● Problem statement:
Please output exactly the part of the records below that opens with the line containing "of past it." and closes with the line containing "out is in part luck.", both lines included, and nothing else.

● Given data:
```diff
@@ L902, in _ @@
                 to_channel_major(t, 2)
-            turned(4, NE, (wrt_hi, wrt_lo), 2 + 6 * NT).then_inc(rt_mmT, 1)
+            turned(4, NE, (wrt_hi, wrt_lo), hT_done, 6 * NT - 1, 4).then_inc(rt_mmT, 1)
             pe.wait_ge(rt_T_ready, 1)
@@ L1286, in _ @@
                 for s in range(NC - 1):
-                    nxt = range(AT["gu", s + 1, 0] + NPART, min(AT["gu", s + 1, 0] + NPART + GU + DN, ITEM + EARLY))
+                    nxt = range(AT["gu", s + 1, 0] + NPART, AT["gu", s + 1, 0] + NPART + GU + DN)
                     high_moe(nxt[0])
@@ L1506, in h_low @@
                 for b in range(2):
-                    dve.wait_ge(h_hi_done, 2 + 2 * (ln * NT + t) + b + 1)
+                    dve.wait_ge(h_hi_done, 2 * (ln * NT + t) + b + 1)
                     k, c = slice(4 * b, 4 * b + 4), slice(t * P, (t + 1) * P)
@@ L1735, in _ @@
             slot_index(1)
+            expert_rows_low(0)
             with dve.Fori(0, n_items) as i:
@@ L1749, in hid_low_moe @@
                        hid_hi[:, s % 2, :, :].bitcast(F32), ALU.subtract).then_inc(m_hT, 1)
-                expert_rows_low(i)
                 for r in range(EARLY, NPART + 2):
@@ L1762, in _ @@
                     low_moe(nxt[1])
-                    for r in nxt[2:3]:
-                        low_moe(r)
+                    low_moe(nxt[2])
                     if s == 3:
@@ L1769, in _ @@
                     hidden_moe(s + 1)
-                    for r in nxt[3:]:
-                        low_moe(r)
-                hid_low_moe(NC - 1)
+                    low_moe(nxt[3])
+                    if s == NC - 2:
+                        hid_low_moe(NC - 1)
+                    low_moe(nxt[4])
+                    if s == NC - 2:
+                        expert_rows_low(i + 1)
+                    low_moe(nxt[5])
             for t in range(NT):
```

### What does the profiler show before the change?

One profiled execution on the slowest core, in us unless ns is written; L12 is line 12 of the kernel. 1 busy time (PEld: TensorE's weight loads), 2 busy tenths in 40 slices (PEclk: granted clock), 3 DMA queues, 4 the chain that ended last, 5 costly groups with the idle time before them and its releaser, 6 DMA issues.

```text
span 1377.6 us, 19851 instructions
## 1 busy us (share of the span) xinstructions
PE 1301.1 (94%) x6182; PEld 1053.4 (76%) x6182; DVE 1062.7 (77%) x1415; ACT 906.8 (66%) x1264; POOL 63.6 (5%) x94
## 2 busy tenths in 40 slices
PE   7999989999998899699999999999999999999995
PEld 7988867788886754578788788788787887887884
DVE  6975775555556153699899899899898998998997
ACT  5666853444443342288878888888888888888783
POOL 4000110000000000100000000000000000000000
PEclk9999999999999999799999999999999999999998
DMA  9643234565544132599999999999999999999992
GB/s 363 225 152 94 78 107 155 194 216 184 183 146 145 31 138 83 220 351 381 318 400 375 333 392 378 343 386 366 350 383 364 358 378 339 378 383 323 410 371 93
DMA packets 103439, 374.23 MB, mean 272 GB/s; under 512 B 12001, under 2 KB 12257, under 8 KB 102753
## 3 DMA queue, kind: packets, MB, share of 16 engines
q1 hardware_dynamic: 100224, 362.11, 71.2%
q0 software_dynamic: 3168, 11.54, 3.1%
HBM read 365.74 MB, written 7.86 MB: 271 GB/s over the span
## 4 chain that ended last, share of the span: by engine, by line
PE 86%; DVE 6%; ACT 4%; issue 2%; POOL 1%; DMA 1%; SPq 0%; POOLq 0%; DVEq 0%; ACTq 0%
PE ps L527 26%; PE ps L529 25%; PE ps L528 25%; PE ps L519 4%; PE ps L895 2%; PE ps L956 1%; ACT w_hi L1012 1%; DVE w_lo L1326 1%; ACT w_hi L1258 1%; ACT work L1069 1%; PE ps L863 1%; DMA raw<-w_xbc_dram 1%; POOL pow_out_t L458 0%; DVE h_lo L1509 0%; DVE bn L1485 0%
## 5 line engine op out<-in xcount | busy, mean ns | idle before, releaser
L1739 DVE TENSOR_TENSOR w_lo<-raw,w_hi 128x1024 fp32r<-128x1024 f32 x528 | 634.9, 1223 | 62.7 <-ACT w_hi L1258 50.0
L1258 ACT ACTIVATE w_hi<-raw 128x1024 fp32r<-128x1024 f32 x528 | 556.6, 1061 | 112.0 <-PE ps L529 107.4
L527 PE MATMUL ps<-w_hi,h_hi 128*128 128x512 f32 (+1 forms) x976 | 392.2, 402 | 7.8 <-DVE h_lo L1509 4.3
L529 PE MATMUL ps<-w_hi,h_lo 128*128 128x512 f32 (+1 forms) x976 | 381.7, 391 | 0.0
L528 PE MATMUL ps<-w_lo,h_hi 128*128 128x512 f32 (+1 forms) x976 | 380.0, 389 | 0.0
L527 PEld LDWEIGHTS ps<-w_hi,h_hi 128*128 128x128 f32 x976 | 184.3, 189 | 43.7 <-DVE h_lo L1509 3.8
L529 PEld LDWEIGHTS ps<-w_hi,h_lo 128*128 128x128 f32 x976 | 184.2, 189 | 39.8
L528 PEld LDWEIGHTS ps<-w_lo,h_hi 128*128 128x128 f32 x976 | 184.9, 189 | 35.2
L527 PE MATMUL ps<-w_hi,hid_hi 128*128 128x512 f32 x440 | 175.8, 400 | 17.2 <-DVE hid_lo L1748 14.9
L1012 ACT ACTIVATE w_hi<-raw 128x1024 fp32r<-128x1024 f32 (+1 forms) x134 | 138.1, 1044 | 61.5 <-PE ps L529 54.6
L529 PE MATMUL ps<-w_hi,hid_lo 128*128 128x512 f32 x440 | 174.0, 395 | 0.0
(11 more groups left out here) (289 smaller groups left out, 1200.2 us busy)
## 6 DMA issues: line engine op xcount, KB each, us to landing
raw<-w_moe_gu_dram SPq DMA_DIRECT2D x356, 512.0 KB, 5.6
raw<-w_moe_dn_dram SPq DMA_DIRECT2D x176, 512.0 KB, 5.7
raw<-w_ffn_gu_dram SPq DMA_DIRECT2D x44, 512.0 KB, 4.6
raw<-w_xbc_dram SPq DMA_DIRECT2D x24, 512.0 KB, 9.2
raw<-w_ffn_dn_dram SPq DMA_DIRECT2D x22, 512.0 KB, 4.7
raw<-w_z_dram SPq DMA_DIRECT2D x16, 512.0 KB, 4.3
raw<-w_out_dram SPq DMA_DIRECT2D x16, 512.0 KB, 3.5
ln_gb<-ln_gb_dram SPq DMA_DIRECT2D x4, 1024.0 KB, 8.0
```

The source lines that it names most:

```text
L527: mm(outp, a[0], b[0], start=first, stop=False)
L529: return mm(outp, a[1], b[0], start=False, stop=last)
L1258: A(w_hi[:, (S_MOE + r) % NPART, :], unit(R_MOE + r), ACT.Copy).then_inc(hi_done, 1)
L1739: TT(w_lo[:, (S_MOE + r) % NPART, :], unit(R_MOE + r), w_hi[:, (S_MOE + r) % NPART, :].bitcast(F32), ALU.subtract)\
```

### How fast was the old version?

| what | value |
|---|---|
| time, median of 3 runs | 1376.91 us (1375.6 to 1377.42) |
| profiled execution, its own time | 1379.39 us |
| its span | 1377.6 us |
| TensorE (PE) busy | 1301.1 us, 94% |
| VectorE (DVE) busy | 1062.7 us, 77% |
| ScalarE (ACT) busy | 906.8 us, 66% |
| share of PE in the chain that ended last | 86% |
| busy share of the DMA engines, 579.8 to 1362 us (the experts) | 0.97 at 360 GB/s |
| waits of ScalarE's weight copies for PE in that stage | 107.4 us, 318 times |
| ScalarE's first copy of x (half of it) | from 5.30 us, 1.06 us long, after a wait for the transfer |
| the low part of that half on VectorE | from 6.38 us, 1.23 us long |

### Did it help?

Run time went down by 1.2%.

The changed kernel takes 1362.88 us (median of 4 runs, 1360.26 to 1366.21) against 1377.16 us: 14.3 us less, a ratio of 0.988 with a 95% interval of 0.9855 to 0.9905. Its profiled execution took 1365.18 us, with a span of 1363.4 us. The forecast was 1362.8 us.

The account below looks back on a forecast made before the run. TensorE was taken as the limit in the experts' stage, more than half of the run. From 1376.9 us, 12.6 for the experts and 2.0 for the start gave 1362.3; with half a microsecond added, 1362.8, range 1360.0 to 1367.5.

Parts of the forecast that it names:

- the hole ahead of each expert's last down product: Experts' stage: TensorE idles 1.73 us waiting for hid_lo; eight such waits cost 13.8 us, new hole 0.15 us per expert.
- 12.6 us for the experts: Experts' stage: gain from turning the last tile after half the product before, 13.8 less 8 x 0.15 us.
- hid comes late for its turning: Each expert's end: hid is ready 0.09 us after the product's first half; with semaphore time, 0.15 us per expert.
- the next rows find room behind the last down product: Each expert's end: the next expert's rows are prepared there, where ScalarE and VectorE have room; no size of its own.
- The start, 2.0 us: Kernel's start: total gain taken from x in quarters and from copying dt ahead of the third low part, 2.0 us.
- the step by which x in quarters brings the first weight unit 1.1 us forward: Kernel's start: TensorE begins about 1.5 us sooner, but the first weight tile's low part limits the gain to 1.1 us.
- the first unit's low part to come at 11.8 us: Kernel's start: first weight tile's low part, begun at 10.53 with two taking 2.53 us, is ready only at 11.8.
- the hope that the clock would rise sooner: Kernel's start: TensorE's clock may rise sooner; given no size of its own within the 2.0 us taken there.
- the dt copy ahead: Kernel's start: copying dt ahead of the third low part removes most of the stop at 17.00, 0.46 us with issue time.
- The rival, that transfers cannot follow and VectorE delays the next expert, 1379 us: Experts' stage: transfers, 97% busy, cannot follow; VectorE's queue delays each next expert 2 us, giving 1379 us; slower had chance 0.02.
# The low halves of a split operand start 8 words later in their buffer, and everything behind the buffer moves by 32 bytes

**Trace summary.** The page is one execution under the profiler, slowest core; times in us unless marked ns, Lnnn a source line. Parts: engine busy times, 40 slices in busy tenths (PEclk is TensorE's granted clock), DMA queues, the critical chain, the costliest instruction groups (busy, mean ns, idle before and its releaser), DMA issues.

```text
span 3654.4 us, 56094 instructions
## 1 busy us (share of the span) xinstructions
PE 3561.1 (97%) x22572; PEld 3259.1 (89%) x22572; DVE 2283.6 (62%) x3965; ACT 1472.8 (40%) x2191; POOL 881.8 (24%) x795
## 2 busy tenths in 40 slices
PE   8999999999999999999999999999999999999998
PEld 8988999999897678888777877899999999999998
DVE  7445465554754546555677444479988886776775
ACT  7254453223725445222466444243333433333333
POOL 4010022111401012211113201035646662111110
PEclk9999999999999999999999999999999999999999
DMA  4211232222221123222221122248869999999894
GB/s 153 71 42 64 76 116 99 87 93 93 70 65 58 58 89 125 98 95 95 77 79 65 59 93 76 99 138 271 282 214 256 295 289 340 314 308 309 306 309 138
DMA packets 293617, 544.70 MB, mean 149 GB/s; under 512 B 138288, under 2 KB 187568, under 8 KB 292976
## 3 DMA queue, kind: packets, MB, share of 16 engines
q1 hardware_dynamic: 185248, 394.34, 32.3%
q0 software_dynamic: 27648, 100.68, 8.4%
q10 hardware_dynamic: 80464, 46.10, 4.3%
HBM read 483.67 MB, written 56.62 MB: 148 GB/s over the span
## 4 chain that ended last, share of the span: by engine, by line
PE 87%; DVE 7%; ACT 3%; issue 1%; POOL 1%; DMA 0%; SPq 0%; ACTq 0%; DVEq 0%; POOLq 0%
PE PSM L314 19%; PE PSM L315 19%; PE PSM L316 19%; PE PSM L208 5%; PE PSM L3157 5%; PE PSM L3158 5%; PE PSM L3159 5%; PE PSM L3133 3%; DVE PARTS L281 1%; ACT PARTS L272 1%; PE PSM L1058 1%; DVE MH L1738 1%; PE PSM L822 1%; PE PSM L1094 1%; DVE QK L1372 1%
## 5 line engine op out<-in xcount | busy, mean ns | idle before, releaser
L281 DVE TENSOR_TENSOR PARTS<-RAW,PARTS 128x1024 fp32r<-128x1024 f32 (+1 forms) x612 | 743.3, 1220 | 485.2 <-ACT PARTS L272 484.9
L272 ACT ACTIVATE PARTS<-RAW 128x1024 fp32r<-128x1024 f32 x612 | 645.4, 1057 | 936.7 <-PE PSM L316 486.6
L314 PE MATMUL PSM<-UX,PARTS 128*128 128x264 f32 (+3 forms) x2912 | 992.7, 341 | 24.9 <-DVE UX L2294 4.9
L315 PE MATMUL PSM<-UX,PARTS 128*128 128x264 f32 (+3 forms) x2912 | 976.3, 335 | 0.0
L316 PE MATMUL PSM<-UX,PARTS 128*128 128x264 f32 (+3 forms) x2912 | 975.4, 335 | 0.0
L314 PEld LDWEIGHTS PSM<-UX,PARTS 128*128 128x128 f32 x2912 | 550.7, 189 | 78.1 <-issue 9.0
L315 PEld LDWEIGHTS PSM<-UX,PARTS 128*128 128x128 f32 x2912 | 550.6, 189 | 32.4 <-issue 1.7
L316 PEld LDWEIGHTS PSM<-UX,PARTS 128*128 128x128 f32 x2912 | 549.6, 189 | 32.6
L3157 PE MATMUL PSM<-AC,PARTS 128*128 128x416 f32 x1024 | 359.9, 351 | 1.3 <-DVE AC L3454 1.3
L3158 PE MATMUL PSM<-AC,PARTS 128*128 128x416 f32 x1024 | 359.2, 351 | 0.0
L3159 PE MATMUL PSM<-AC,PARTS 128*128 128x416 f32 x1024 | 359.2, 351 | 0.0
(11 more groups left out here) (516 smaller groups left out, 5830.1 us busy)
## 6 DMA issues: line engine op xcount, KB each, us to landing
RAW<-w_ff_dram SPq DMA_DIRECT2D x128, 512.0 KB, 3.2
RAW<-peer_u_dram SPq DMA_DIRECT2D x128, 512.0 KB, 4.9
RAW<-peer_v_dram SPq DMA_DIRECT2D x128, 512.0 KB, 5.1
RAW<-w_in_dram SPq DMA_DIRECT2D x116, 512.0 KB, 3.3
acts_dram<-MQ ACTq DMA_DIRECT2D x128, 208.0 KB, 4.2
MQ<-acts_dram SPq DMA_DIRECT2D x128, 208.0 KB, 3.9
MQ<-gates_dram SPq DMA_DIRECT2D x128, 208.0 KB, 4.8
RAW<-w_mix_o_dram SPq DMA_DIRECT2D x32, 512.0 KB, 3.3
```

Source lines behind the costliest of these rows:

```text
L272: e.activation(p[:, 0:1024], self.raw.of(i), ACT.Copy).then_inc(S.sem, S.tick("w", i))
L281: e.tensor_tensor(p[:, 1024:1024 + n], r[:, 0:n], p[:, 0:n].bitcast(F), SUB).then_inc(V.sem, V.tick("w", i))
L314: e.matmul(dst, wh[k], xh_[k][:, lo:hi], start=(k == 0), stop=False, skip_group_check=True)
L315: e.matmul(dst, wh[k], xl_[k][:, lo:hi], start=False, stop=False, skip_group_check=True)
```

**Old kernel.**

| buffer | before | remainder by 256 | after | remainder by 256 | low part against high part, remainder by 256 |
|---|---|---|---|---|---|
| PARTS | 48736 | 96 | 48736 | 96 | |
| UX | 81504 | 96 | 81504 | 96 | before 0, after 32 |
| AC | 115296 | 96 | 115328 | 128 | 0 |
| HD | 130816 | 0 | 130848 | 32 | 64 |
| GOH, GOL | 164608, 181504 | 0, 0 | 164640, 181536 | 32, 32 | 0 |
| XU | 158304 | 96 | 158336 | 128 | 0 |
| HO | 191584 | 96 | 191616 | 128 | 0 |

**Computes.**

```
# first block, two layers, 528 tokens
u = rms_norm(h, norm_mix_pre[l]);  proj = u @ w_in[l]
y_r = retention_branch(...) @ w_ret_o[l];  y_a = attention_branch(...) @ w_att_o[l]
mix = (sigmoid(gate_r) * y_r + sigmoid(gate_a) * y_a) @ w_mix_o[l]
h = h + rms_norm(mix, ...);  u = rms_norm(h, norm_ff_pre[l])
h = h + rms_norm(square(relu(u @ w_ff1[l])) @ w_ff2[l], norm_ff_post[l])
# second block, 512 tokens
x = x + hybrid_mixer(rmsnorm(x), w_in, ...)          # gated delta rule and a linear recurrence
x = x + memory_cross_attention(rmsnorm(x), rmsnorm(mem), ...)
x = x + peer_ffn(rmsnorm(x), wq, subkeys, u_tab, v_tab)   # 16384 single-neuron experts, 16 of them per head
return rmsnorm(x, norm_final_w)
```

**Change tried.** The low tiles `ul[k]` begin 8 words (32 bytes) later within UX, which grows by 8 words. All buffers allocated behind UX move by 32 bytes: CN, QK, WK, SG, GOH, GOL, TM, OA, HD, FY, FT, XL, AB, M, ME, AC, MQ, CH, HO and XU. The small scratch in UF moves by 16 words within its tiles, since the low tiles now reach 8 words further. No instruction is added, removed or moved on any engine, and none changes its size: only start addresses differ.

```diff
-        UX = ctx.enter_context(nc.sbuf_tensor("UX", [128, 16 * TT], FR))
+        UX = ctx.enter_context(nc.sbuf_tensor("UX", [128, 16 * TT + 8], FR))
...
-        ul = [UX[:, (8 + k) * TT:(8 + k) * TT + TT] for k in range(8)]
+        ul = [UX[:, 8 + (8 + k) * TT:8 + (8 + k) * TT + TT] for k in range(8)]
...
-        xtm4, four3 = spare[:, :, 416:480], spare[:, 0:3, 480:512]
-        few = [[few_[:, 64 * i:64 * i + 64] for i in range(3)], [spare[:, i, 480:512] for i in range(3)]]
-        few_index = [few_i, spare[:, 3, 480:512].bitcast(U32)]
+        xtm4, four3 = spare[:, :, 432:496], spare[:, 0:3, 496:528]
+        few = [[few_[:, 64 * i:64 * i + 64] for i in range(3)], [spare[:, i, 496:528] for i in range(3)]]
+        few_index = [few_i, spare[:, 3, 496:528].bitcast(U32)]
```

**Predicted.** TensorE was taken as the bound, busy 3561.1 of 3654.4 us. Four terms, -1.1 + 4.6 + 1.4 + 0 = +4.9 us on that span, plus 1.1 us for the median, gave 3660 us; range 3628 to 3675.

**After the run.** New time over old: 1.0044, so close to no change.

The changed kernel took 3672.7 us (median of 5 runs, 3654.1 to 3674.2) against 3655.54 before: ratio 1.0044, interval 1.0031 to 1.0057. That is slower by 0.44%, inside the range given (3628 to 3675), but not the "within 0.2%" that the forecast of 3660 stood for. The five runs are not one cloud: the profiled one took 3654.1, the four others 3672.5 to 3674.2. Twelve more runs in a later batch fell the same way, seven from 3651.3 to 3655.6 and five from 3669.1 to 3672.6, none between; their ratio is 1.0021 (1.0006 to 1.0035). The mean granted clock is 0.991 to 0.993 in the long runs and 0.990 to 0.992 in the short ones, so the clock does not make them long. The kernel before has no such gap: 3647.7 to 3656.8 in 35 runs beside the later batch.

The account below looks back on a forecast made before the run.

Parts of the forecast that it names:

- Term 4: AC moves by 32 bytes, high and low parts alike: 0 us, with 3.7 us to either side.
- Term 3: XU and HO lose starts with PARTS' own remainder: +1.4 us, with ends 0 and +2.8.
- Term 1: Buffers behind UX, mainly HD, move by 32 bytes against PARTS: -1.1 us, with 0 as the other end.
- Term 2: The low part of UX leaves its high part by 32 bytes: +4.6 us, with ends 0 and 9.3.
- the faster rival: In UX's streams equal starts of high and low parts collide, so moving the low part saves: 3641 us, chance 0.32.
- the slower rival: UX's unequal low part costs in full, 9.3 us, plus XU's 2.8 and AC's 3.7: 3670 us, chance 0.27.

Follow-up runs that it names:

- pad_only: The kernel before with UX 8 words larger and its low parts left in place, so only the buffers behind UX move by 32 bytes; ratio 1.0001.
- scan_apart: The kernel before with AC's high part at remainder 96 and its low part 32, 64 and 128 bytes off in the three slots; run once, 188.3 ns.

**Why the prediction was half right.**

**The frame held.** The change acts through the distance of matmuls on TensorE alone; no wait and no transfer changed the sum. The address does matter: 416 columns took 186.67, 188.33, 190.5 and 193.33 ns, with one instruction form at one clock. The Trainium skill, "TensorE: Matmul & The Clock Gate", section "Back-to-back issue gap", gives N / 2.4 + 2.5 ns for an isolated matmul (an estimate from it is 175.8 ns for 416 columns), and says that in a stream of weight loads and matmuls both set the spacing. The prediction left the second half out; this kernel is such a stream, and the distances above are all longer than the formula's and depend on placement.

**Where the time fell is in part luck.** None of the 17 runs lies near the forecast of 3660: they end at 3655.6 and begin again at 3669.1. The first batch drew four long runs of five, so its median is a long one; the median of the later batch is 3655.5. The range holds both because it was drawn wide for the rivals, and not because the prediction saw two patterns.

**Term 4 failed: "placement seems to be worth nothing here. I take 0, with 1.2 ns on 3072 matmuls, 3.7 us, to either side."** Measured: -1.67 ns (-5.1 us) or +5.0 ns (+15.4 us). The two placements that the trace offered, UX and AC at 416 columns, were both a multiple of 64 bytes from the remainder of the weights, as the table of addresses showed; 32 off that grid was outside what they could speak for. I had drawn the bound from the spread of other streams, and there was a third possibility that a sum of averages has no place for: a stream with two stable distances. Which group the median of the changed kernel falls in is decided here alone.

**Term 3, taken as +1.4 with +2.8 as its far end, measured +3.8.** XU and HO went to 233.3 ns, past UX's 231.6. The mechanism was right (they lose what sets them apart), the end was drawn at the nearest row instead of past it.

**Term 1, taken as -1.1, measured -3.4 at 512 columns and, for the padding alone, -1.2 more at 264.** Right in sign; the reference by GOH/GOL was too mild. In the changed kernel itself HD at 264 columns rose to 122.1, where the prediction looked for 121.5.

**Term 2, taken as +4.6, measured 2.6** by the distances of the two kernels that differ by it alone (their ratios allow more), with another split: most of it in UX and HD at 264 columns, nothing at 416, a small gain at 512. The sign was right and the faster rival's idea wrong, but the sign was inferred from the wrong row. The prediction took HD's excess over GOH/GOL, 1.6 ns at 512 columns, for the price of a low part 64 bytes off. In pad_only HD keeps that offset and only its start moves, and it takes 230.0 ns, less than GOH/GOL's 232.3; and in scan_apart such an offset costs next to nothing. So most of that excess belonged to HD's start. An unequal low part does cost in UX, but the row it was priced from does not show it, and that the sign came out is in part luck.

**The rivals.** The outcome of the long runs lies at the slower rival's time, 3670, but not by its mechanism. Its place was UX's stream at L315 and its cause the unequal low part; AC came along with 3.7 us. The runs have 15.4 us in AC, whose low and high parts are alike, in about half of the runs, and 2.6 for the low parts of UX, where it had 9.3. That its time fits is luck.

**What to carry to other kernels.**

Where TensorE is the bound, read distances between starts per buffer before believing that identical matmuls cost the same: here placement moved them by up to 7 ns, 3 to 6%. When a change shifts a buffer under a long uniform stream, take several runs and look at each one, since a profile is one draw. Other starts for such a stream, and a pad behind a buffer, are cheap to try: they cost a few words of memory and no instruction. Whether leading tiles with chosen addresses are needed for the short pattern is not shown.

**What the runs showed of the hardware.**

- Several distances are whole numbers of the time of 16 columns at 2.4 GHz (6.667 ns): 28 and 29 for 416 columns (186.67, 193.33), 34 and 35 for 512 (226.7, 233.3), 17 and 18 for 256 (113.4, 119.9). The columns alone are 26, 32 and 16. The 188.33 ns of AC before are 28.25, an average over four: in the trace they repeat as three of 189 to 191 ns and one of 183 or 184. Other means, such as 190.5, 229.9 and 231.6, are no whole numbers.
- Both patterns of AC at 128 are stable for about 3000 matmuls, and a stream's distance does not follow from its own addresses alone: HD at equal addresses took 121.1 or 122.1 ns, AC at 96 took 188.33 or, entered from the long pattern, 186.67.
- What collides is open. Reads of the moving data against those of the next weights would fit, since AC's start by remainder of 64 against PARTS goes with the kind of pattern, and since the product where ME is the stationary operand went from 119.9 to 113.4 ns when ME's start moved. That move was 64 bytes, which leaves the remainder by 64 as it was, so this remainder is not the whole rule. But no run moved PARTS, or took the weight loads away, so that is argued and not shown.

● Result for this exercise:
**Term 3, taken as +1.4 with +2.8 as its far end, measured +3.8.** XU and HO went to 233.3 ns, past UX's 231.6. The mechanism was right (they lose what sets them apart), the end was drawn at the nearest row instead of past it.

**Term 1, taken as -1.1, measured -3.4 at 512 columns and, for the padding alone, -1.2 more at 264.** Right in sign; the reference by GOH/GOL was too mild. In the changed kernel itself HD at 264 columns rose to 122.1, where the prediction looked for 121.5.

**Term 2, taken as +4.6, measured 2.6** by the distances of the two kernels that differ by it alone (their ratios allow more), with another split: most of it in UX and HD at 264 columns, nothing at 416, a small gain at 512. The sign was right and the faster rival's idea wrong, but the sign was inferred from the wrong row. The prediction took HD's excess over GOH/GOL, 1.6 ns at 512 columns, for the price of a low part 64 bytes off. In pad_only HD keeps that offset and only its start moves, and it takes 230.0 ns, less than GOH/GOL's 232.3; and in scan_apart such an offset costs next to nothing. So most of that excess belonged to HD's start. An unequal low part does cost in UX, but the row it was priced from does not show it, and that the sign came out is in part luck.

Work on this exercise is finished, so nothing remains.